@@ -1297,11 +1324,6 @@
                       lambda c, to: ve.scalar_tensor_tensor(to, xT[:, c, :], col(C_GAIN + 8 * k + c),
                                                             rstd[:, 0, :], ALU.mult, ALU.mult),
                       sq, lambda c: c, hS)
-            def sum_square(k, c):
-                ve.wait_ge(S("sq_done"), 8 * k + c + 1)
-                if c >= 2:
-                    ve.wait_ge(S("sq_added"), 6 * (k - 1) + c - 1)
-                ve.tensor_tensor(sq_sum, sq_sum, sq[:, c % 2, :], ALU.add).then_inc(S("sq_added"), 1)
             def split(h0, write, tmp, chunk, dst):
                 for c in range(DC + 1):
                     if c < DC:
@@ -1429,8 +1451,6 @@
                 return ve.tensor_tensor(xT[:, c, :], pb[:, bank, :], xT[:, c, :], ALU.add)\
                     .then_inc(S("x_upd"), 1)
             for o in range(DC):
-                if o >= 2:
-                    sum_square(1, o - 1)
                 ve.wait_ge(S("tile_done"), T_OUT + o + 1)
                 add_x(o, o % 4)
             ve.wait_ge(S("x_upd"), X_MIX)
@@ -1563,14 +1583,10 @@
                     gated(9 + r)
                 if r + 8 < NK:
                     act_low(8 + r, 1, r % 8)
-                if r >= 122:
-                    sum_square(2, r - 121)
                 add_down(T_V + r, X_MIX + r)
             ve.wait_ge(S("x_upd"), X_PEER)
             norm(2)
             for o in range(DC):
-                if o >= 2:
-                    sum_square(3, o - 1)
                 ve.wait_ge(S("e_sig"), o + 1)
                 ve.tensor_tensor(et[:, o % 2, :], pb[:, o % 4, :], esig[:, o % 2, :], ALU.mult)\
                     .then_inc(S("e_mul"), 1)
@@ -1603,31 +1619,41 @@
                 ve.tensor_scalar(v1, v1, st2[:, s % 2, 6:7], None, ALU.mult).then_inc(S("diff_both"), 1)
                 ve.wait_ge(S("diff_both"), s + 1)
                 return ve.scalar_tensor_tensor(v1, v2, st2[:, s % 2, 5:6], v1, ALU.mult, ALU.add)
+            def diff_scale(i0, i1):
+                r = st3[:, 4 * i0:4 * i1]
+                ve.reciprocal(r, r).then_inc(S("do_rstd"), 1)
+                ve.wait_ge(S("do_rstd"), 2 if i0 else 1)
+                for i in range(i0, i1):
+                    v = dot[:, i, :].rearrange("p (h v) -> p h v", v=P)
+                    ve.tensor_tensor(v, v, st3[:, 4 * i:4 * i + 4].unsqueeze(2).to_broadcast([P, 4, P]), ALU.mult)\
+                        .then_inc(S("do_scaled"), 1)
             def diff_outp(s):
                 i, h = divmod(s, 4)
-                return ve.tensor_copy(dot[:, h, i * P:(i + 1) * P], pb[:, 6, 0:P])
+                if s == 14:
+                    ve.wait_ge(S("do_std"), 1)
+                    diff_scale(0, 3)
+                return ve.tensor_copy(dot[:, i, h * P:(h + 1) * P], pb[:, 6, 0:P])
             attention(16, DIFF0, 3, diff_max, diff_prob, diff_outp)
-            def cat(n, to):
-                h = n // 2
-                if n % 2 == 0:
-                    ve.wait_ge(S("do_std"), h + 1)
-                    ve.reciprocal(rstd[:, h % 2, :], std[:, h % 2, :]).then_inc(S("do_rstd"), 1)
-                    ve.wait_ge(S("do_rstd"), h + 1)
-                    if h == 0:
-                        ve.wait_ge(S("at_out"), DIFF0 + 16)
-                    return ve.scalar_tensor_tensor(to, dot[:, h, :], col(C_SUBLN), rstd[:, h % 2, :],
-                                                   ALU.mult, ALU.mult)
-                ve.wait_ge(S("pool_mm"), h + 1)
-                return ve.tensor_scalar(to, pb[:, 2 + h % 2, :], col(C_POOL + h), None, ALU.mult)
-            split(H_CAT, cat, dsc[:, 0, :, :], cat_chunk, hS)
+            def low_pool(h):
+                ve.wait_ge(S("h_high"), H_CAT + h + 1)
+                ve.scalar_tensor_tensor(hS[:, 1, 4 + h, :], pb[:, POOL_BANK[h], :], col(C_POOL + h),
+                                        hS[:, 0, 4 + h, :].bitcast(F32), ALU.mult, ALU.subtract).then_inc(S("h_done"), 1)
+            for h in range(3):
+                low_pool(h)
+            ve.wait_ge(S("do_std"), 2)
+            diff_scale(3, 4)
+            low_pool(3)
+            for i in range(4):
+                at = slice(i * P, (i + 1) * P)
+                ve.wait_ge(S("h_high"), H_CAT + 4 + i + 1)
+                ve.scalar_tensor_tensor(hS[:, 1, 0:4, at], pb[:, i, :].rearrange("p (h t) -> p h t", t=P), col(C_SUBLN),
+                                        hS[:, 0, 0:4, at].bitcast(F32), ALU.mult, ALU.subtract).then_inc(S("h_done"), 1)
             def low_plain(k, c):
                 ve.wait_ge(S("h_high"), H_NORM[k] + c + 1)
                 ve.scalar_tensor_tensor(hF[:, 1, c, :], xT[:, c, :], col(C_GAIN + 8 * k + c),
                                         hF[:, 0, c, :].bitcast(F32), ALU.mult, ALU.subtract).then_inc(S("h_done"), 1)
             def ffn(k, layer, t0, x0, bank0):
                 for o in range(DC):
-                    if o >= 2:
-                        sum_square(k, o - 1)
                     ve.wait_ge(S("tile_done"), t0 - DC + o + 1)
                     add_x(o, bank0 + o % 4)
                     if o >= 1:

::::::::::

**WHAT IS NEEDED:** Line by line, restate the data exactly.

**EXERCISE RESULT:**
@@ -1297,11 +1324,6 @@
                       lambda c, to: ve.scalar_tensor_tensor(to, xT[:, c, :], col(C_GAIN + 8 * k + c),
                                                             rstd[:, 0, :], ALU.mult, ALU.mult),
                       sq, lambda c: c, hS)
-            def sum_square(k, c):
-                ve.wait_ge(S("sq_done"), 8 * k + c + 1)
-                if c >= 2:
-                    ve.wait_ge(S("sq_added"), 6 * (k - 1) + c - 1)
-                ve.tensor_tensor(sq_sum, sq_sum, sq[:, c % 2, :], ALU.add).then_inc(S("sq_added"), 1)
             def split(h0, write, tmp, chunk, dst):
                 for c in range(DC + 1):
                     if c < DC:
@@ -1429,8 +1451,6 @@
                 return ve.tensor_tensor(xT[:, c, :], pb[:, bank, :], xT[:, c, :], ALU.add)\
                     .then_inc(S("x_upd"), 1)
             for o in range(DC):
-                if o >= 2:
-                    sum_square(1, o - 1)
                 ve.wait_ge(S("tile_done"), T_OUT + o + 1)
                 add_x(o, o % 4)
             ve.wait_ge(S("x_upd"), X_MIX)
@@ -1563,14 +1583,10 @@
                     gated(9 + r)
                 if r + 8 < NK:
                     act_low(8 + r, 1, r % 8)
-                if r >= 122:
-                    sum_square(2, r - 121)
                 add_down(T_V + r, X_MIX + r)
             ve.wait_ge(S("x_upd"), X_PEER)
             norm(2)
             for o in range(DC):
-                if o >= 2:
-                    sum_square(3, o - 1)
                 ve.wait_ge(S("e_sig"), o + 1)
                 ve.tensor_tensor(et[:, o % 2, :], pb[:, o % 4, :], esig[:, o % 2, :], ALU.mult)\
                     .then_inc(S("e_mul"), 1)
@@ -1603,31 +1619,41 @@
                 ve.tensor_scalar(v1, v1, st2[:, s % 2, 6:7], None, ALU.mult).then_inc(S("diff_both"), 1)
                 ve.wait_ge(S("diff_both"), s + 1)
                 return ve.scalar_tensor_tensor(v1, v2, st2[:, s % 2, 5:6], v1, ALU.mult, ALU.add)
+            def diff_scale(i0, i1):
+                r = st3[:, 4 * i0:4 * i1]
+                ve.reciprocal(r, r).then_inc(S("do_rstd"), 1)
+                ve.wait_ge(S("do_rstd"), 2 if i0 else 1)
+                for i in range(i0, i1):
+                    v = dot[:, i, :].rearrange("p (h v) -> p h v", v=P)
+                    ve.tensor_tensor(v, v, st3[:, 4 * i:4 * i + 4].unsqueeze(2).to_broadcast([P, 4, P]), ALU.mult)\
+                        .then_inc(S("do_scaled"), 1)
             def diff_outp(s):
                 i, h = divmod(s, 4)
-                return ve.tensor_copy(dot[:, h, i * P:(i + 1) * P], pb[:, 6, 0:P])
+                if s == 14:
+                    ve.wait_ge(S("do_std"), 1)
+                    diff_scale(0, 3)
+                return ve.tensor_copy(dot[:, i, h * P:(h + 1) * P], pb[:, 6, 0:P])
             attention(16, DIFF0, 3, diff_max, diff_prob, diff_outp)
-            def cat(n, to):
-                h = n // 2
-                if n % 2 == 0:
-                    ve.wait_ge(S("do_std"), h + 1)
-                    ve.reciprocal(rstd[:, h % 2, :], std[:, h % 2, :]).then_inc(S("do_rstd"), 1)
-                    ve.wait_ge(S("do_rstd"), h + 1)
-                    if h == 0:
-                        ve.wait_ge(S("at_out"), DIFF0 + 16)
-                    return ve.scalar_tensor_tensor(to, dot[:, h, :], col(C_SUBLN), rstd[:, h % 2, :],
-                                                   ALU.mult, ALU.mult)
-                ve.wait_ge(S("pool_mm"), h + 1)
-                return ve.tensor_scalar(to, pb[:, 2 + h % 2, :], col(C_POOL + h), None, ALU.mult)
-            split(H_CAT, cat, dsc[:, 0, :, :], cat_chunk, hS)
+            def low_pool(h):
+                ve.wait_ge(S("h_high"), H_CAT + h + 1)
+                ve.scalar_tensor_tensor(hS[:, 1, 4 + h, :], pb[:, POOL_BANK[h], :], col(C_POOL + h),
+                                        hS[:, 0, 4 + h, :].bitcast(F32), ALU.mult, ALU.subtract).then_inc(S("h_done"), 1)
+            for h in range(3):
+                low_pool(h)
+            ve.wait_ge(S("do_std"), 2)
+            diff_scale(3, 4)
+            low_pool(3)
+            for i in range(4):
+                at = slice(i * P, (i + 1) * P)
+                ve.wait_ge(S("h_high"), H_CAT + 4 + i + 1)
+                ve.scalar_tensor_tensor(hS[:, 1, 0:4, at], pb[:, i, :].rearrange("p (h t) -> p h t", t=P), col(C_SUBLN),
+                                        hS[:, 0, 0:4, at].bitcast(F32), ALU.mult, ALU.subtract).then_inc(S("h_done"), 1)
             def low_plain(k, c):
                 ve.wait_ge(S("h_high"), H_NORM[k] + c + 1)
                 ve.scalar_tensor_tensor(hF[:, 1, c, :], xT[:, c, :], col(C_GAIN + 8 * k + c),
                                         hF[:, 0, c, :].bitcast(F32), ALU.mult, ALU.subtract).then_inc(S("h_done"), 1)
             def ffn(k, layer, t0, x0, bank0):
                 for o in range(DC):
-                    if o >= 2:
-                        sum_square(k, o - 1)
                     ve.wait_ge(S("tile_done"), t0 - DC + o + 1)
                     add_x(o, bank0 + o % 4)
                     if o >= 1:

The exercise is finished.